Would you please return the lines of the material that contain the word "rewritten"?

──────── Supplied information ────────

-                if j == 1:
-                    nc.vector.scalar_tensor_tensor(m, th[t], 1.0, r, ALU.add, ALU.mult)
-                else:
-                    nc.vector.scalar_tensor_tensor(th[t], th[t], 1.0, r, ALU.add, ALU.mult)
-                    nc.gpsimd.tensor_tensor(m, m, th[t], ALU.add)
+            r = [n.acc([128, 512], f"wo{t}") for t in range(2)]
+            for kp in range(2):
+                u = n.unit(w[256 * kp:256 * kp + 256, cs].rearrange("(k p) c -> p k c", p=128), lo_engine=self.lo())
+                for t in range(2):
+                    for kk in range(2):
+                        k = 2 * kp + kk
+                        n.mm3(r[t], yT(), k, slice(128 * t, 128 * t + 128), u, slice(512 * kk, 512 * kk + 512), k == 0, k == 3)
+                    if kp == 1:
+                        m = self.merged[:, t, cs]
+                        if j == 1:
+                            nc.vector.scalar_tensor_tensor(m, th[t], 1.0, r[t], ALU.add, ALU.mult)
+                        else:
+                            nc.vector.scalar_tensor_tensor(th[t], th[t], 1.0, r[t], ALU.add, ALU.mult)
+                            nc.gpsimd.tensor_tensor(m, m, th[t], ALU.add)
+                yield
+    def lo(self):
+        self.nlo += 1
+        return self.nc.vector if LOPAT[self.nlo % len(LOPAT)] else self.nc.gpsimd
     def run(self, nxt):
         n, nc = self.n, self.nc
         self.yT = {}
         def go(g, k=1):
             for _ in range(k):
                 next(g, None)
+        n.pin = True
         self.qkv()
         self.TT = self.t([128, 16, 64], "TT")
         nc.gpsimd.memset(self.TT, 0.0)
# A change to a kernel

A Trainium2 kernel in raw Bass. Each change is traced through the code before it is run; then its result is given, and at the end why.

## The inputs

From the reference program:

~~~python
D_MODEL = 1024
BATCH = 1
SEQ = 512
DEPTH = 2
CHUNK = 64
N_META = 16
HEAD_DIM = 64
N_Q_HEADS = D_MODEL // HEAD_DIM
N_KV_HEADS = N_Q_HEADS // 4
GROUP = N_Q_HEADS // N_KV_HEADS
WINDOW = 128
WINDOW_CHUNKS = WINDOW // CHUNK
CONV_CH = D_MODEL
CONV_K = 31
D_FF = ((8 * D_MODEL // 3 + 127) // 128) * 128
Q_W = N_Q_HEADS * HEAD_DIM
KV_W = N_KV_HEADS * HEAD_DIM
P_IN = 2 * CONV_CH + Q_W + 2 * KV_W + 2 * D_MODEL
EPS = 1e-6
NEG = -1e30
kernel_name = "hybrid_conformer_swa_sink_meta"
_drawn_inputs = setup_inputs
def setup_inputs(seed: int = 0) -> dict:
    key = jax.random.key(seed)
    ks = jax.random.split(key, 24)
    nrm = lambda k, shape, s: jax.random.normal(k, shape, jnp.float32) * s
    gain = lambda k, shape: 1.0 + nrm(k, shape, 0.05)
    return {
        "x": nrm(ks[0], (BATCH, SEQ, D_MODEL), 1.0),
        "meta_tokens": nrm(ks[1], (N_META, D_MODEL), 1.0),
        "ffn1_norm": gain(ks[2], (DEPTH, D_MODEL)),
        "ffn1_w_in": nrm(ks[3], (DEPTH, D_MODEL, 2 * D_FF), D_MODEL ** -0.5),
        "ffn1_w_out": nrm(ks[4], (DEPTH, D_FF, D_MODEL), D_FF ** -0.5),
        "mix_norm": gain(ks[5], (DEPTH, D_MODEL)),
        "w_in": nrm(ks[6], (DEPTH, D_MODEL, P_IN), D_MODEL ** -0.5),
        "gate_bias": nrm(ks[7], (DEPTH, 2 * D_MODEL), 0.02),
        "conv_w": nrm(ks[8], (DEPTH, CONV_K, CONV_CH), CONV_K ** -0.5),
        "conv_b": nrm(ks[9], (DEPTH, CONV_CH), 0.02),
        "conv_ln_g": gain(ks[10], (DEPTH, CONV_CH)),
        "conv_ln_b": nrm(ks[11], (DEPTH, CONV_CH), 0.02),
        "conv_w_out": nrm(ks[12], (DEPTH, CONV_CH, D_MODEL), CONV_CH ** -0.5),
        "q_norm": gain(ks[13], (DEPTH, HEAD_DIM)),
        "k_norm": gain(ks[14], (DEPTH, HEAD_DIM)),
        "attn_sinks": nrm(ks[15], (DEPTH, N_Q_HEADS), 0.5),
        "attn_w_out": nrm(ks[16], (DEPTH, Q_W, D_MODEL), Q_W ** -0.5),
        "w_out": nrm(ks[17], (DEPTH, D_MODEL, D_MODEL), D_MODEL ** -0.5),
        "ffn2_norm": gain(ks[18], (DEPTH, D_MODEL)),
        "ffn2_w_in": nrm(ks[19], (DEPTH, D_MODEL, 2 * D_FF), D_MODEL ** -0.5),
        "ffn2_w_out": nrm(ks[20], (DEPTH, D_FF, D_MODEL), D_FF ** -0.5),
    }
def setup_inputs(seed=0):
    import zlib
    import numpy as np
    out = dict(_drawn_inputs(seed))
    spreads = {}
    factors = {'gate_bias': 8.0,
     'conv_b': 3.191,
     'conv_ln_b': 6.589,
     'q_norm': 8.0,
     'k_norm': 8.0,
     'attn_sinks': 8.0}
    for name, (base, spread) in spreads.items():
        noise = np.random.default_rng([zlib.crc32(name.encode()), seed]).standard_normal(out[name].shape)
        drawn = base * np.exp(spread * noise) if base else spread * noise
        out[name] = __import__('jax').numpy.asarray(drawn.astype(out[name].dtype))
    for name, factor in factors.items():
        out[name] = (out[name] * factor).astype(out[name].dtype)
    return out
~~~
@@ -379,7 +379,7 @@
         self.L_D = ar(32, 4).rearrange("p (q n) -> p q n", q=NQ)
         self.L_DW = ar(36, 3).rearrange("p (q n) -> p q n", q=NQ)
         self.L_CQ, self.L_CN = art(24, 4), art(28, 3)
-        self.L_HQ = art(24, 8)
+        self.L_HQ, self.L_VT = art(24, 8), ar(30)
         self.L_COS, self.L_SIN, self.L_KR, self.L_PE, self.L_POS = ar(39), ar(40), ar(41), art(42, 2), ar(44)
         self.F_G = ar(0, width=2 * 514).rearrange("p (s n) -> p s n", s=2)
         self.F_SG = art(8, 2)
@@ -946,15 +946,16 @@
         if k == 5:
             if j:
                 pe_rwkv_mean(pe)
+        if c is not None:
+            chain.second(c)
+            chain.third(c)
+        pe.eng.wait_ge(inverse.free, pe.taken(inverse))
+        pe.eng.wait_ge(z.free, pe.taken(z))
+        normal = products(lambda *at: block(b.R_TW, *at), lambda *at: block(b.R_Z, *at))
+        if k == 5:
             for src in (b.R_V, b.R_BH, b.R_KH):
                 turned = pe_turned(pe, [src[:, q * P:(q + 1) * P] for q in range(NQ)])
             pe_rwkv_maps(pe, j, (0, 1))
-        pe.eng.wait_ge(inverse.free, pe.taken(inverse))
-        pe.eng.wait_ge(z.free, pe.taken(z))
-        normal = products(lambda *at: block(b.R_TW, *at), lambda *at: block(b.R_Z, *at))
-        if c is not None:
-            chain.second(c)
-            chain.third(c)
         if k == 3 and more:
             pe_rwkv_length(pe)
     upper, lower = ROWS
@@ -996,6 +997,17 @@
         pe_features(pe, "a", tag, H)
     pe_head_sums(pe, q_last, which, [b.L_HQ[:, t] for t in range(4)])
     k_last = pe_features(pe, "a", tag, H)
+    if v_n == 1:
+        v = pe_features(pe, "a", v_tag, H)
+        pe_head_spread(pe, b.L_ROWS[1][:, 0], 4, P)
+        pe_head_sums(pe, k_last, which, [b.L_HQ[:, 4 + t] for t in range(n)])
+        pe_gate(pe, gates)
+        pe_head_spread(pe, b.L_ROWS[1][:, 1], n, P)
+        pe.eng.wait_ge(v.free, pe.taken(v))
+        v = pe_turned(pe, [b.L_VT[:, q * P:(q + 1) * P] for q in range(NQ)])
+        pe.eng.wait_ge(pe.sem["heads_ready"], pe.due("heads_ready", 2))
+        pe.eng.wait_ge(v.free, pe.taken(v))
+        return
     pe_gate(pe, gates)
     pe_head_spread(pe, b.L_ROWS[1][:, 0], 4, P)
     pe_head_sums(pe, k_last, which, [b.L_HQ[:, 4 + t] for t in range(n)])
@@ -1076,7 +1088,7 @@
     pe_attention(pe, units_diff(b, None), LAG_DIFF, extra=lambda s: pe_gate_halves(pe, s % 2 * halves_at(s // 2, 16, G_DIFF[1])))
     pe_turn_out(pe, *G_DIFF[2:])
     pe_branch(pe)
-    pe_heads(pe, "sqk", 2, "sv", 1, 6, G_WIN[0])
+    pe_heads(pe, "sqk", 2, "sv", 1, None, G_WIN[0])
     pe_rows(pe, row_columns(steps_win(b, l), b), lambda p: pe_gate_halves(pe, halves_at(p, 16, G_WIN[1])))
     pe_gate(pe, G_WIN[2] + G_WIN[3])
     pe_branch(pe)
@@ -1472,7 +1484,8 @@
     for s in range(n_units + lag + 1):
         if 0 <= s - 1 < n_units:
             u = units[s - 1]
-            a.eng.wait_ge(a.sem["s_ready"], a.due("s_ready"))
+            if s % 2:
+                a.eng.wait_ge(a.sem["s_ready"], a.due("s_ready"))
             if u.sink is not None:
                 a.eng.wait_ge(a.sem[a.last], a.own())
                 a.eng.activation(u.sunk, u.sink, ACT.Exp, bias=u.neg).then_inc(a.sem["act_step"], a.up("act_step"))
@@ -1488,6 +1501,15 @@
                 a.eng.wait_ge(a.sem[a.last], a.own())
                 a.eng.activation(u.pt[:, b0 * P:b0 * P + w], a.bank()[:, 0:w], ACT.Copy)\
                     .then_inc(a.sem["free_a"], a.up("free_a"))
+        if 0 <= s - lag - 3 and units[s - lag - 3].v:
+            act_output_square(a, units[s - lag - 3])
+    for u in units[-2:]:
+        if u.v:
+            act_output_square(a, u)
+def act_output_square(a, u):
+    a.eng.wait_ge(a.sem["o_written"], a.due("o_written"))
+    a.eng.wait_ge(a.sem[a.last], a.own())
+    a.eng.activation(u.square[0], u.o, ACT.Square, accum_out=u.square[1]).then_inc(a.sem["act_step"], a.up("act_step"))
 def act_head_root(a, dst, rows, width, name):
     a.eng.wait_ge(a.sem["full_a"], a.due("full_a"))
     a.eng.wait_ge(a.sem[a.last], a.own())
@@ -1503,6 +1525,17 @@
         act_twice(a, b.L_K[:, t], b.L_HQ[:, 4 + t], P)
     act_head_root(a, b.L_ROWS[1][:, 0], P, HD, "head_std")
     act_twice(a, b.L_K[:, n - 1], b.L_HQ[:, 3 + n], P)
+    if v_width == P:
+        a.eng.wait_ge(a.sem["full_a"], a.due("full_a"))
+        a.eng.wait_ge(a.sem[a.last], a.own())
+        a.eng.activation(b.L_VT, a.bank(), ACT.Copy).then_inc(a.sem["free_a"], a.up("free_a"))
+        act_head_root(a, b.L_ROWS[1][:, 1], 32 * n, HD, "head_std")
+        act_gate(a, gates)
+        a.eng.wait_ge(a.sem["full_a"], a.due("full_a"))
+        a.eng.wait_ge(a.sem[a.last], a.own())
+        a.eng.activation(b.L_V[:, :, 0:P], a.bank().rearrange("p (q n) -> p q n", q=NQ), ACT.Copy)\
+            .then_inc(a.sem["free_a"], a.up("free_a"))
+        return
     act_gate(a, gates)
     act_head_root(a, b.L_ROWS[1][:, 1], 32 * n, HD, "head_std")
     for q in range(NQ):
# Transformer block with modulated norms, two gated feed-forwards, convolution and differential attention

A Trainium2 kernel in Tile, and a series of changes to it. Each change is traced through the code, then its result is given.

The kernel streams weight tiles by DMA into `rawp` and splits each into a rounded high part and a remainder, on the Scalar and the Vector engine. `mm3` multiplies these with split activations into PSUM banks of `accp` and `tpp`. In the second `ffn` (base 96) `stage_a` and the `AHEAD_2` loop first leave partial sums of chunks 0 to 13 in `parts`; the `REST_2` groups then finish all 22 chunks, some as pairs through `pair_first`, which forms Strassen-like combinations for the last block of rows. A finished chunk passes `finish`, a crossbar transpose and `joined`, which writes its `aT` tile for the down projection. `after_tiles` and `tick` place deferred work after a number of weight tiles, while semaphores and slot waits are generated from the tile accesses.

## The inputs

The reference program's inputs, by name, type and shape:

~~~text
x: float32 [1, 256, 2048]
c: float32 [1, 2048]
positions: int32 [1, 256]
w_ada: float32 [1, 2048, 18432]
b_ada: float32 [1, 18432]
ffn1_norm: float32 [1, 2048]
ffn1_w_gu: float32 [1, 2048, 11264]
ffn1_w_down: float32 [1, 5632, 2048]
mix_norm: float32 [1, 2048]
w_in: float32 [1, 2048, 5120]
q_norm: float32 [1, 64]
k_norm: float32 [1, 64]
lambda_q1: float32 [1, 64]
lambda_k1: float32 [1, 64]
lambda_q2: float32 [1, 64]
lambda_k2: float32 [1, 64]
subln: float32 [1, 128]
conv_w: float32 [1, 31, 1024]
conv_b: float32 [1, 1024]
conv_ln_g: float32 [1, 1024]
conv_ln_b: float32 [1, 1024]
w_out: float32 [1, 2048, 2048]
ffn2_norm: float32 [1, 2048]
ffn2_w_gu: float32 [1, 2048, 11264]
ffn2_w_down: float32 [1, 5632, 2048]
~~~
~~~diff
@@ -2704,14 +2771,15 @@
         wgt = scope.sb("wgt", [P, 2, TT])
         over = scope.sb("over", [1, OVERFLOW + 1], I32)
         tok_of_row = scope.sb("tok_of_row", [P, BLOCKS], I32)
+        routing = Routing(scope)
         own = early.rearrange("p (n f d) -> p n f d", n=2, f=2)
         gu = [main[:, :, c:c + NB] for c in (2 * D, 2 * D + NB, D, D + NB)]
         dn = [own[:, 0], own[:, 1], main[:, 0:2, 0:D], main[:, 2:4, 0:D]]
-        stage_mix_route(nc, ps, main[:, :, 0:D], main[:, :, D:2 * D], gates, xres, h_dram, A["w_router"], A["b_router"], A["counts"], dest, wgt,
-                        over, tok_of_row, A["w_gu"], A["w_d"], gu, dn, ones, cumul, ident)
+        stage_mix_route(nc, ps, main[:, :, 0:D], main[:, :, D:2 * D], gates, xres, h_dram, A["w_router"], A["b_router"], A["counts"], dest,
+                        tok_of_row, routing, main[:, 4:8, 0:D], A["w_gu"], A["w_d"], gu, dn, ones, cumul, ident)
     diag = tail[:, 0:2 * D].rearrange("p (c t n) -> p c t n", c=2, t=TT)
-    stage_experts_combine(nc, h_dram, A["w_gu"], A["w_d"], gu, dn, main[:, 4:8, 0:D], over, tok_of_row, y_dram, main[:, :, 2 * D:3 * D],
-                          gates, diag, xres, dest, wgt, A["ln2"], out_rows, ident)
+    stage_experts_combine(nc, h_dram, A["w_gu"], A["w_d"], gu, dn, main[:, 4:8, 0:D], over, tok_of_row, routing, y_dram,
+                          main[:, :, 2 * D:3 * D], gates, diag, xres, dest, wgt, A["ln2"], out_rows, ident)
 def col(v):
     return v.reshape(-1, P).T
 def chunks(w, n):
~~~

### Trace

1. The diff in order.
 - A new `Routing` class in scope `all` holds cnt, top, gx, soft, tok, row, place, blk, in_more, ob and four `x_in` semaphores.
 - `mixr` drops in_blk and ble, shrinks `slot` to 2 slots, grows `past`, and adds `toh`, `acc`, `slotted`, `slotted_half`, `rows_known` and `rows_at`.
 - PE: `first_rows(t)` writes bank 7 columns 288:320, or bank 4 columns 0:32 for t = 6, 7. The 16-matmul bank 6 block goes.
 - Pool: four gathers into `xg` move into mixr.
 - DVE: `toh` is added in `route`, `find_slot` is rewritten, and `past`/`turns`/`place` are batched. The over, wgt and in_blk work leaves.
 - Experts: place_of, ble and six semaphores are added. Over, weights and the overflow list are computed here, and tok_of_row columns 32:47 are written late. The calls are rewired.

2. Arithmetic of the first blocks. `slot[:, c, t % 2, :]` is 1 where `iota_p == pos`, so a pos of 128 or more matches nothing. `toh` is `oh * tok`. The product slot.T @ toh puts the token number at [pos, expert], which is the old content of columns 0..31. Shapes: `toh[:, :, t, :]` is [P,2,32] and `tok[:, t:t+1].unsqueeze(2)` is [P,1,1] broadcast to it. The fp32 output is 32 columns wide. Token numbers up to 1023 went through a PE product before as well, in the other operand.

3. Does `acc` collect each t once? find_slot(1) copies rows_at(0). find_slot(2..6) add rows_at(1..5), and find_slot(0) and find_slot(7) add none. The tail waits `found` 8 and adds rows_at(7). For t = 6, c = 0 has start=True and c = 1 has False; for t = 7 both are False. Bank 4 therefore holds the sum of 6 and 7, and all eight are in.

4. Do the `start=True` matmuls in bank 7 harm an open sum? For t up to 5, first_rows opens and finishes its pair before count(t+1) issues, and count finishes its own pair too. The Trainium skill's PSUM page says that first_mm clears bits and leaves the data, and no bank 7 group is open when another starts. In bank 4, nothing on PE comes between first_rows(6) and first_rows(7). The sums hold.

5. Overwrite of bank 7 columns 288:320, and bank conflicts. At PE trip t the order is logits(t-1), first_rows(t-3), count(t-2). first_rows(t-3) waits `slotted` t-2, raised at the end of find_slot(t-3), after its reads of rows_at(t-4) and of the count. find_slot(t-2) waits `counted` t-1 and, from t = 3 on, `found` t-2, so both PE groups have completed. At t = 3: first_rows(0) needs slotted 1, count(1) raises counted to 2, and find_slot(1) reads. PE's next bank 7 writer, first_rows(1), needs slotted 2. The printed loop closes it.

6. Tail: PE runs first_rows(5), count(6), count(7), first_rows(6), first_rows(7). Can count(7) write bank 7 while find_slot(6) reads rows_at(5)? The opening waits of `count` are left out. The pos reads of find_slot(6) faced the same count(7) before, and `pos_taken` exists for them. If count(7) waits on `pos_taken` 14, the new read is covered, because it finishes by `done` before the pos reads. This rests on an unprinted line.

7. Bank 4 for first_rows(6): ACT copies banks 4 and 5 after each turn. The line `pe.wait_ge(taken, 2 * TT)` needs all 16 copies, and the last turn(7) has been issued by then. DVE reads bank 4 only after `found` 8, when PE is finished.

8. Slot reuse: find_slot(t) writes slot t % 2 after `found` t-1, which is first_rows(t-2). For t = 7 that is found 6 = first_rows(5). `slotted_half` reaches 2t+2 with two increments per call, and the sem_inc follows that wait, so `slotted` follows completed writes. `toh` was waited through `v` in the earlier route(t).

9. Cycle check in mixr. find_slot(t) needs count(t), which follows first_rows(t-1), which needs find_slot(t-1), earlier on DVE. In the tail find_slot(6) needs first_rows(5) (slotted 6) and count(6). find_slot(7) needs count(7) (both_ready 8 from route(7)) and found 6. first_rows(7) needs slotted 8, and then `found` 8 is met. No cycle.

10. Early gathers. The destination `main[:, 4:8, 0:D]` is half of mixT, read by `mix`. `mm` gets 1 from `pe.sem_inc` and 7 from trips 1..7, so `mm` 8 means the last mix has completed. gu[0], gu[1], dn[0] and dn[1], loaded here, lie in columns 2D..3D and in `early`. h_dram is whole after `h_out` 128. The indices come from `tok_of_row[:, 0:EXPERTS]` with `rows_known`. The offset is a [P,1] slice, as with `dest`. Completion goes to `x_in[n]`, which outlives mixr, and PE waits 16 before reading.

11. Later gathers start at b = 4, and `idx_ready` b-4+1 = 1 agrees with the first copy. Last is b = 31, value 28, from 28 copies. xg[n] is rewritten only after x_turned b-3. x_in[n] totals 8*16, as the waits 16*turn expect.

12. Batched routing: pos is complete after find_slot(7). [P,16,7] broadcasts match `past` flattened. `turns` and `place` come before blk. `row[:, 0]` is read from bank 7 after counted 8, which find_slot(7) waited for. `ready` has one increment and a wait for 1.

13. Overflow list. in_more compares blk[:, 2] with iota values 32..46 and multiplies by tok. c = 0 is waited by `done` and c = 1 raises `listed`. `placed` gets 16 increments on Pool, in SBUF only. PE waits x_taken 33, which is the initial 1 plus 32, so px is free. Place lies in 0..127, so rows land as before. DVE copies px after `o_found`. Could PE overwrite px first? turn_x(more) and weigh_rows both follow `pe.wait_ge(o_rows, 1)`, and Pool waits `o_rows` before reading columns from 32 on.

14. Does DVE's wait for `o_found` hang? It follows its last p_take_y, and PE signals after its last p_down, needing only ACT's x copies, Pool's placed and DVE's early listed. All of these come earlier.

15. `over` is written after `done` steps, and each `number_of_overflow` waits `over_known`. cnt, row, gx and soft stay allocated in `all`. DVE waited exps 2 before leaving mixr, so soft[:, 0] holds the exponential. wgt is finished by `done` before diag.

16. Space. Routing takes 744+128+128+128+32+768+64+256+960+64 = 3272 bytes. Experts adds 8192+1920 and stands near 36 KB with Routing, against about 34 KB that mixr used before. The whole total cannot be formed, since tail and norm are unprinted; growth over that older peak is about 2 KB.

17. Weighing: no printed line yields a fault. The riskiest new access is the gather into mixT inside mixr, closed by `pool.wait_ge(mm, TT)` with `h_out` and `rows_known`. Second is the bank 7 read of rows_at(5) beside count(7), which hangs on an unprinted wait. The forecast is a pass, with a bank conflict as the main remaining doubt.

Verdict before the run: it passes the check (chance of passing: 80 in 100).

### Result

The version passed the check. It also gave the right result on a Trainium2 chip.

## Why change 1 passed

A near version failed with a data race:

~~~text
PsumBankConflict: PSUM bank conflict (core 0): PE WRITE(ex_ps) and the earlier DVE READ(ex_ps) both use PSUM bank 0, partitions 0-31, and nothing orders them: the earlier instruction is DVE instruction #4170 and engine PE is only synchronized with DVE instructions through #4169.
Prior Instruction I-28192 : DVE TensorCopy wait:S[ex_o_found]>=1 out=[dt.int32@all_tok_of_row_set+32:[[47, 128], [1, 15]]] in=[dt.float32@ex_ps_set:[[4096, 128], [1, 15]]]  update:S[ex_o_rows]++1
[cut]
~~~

────────

**Output of the task**
 - DVE: `toh` is added in `route`, `find_slot` is rewritten, and `past`/`turns`/`place` are batched. The over, wgt and in_blk work leaves.
11. Later gathers start at b = 4, and `idx_ready` b-4+1 = 1 agrees with the first copy. Last is b = 31, value 28, from 28 copies. xg[n] is rewritten only after x_turned b-3. x_in[n] totals 8*16, as the waits 16*turn expect.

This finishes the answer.